Each line in the listing below that contains "small" should be returned.

Dataset records:
==========

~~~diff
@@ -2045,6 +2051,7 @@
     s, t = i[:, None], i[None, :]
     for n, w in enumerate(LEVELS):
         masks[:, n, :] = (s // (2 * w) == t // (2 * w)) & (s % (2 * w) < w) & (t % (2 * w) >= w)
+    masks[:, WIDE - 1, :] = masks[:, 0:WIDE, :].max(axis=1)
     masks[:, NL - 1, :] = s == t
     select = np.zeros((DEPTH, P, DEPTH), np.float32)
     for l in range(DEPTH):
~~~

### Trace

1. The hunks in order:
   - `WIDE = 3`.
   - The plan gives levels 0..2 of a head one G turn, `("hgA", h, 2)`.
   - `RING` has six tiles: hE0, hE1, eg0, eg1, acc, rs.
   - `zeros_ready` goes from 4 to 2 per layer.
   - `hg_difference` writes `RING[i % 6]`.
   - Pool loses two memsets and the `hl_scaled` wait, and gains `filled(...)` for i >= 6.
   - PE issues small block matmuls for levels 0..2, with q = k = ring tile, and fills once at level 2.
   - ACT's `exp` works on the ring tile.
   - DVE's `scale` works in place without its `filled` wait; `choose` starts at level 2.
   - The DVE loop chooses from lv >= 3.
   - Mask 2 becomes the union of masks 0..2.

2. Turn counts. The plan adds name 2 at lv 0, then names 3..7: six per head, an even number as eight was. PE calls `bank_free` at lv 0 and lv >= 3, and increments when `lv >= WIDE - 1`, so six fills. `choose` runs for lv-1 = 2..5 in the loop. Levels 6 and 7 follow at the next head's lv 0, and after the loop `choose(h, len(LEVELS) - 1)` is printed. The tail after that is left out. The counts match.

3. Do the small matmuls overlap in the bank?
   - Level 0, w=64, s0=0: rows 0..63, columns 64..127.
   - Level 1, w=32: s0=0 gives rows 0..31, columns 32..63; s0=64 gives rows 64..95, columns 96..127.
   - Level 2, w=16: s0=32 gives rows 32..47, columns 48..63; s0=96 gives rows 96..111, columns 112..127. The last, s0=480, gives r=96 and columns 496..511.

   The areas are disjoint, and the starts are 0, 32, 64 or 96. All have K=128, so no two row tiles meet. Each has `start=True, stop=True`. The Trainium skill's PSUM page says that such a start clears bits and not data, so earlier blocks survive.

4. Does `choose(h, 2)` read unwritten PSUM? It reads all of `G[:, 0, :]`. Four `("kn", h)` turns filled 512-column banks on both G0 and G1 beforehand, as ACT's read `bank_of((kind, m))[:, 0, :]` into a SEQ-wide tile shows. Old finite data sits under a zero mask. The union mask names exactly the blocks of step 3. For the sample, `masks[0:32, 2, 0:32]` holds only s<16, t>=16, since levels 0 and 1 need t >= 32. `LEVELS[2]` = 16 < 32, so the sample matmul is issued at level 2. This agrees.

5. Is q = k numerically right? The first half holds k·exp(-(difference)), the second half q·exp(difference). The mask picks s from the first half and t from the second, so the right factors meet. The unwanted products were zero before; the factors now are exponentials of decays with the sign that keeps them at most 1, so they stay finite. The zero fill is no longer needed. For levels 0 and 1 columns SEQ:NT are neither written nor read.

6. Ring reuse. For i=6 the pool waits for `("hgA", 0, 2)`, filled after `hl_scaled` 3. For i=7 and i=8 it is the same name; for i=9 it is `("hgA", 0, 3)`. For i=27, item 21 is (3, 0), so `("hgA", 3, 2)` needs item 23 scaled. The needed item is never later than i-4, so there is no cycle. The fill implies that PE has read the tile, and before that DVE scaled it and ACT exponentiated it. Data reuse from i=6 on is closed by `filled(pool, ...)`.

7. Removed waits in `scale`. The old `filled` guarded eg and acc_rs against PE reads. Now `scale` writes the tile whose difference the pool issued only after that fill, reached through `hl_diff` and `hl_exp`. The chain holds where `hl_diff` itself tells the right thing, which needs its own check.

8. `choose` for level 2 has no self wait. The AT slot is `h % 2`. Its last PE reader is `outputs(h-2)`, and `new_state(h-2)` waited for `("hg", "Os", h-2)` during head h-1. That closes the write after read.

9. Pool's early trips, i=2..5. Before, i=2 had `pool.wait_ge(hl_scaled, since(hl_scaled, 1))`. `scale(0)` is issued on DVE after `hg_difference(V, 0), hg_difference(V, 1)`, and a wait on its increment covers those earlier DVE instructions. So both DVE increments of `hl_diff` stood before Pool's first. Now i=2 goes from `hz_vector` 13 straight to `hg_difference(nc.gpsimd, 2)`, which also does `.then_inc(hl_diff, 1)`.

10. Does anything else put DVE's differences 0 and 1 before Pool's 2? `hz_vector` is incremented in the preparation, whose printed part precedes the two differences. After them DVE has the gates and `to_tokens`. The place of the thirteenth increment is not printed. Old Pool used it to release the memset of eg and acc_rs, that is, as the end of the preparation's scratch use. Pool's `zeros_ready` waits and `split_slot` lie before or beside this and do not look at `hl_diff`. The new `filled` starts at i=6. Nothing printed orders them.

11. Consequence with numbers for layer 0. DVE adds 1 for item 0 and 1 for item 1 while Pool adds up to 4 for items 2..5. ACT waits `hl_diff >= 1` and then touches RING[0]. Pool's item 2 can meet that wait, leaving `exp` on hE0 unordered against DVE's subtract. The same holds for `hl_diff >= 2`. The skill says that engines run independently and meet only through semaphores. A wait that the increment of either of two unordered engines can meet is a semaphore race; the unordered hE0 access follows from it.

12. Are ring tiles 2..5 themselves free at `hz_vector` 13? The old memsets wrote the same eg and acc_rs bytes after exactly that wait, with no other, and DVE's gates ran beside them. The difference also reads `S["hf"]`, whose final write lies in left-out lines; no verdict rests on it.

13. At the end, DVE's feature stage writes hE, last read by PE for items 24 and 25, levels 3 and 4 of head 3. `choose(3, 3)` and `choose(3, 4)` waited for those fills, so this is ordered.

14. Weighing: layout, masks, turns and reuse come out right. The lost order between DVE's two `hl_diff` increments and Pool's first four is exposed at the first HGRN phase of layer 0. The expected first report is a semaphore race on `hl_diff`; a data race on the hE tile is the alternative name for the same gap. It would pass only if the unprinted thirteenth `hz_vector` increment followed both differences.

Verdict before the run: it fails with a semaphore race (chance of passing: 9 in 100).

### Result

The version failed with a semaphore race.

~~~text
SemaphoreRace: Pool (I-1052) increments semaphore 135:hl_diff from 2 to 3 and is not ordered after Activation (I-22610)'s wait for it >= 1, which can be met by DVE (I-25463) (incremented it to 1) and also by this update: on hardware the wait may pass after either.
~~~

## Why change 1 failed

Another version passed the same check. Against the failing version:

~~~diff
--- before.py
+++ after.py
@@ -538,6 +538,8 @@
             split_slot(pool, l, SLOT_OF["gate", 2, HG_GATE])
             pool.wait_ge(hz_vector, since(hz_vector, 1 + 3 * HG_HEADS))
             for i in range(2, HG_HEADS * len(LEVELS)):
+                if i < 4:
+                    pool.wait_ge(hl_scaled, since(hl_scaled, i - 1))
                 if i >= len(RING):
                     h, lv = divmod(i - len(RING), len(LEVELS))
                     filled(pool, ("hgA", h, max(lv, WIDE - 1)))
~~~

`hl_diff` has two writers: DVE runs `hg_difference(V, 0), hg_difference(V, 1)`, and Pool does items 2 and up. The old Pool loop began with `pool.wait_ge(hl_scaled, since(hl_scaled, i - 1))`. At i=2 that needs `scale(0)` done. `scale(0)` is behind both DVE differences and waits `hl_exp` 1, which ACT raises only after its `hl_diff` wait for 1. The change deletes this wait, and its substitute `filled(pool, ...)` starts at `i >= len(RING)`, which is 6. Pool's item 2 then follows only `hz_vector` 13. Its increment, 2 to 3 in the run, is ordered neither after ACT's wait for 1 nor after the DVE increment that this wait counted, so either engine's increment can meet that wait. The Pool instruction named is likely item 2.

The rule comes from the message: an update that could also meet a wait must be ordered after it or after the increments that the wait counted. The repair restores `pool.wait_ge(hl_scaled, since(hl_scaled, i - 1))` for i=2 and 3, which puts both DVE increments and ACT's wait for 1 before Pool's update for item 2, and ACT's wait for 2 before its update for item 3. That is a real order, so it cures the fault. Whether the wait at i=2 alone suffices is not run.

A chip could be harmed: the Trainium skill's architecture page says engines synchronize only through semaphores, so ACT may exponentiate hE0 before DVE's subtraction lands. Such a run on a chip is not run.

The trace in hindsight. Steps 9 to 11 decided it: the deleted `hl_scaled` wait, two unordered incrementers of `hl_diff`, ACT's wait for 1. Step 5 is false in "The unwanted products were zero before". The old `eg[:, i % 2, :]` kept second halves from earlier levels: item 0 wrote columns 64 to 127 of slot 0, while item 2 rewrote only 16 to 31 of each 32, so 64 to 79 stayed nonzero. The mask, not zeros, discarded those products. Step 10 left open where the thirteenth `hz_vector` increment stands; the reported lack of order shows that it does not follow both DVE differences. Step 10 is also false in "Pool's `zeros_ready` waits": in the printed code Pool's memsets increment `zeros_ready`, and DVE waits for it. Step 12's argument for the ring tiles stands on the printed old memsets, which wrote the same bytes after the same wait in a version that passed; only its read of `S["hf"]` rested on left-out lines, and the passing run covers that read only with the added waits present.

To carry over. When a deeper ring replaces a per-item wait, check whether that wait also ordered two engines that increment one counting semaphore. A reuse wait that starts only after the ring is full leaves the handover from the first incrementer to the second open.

==========

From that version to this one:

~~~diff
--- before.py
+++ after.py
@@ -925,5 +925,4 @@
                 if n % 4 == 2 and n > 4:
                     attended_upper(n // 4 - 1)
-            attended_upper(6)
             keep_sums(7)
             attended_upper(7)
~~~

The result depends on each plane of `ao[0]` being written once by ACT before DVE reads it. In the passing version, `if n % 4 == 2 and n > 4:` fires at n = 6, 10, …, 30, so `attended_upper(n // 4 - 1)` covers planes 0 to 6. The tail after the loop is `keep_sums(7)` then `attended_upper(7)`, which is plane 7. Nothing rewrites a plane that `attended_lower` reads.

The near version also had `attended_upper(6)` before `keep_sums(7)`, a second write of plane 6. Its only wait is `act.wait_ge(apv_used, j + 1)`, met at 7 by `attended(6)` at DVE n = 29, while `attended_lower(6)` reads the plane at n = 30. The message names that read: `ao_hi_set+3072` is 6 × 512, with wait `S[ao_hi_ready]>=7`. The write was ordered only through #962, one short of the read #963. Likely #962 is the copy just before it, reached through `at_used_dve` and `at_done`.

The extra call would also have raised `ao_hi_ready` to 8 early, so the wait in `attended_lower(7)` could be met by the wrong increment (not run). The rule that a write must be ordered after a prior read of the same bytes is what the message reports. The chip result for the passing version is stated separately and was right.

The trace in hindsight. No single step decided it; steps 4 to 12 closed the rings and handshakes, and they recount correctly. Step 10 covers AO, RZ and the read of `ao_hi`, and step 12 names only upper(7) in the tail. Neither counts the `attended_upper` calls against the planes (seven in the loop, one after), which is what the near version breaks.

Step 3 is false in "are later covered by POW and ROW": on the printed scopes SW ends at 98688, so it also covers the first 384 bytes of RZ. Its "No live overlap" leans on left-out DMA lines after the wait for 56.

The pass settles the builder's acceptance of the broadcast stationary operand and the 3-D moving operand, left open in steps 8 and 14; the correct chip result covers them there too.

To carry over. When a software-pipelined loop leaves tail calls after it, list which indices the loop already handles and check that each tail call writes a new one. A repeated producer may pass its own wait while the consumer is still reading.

==========

Result for this task:
   - PE issues small block matmuls for levels 0..2, with q = k = ring tile, and fills once at level 2.
3. Do the small matmuls overlap in the bank?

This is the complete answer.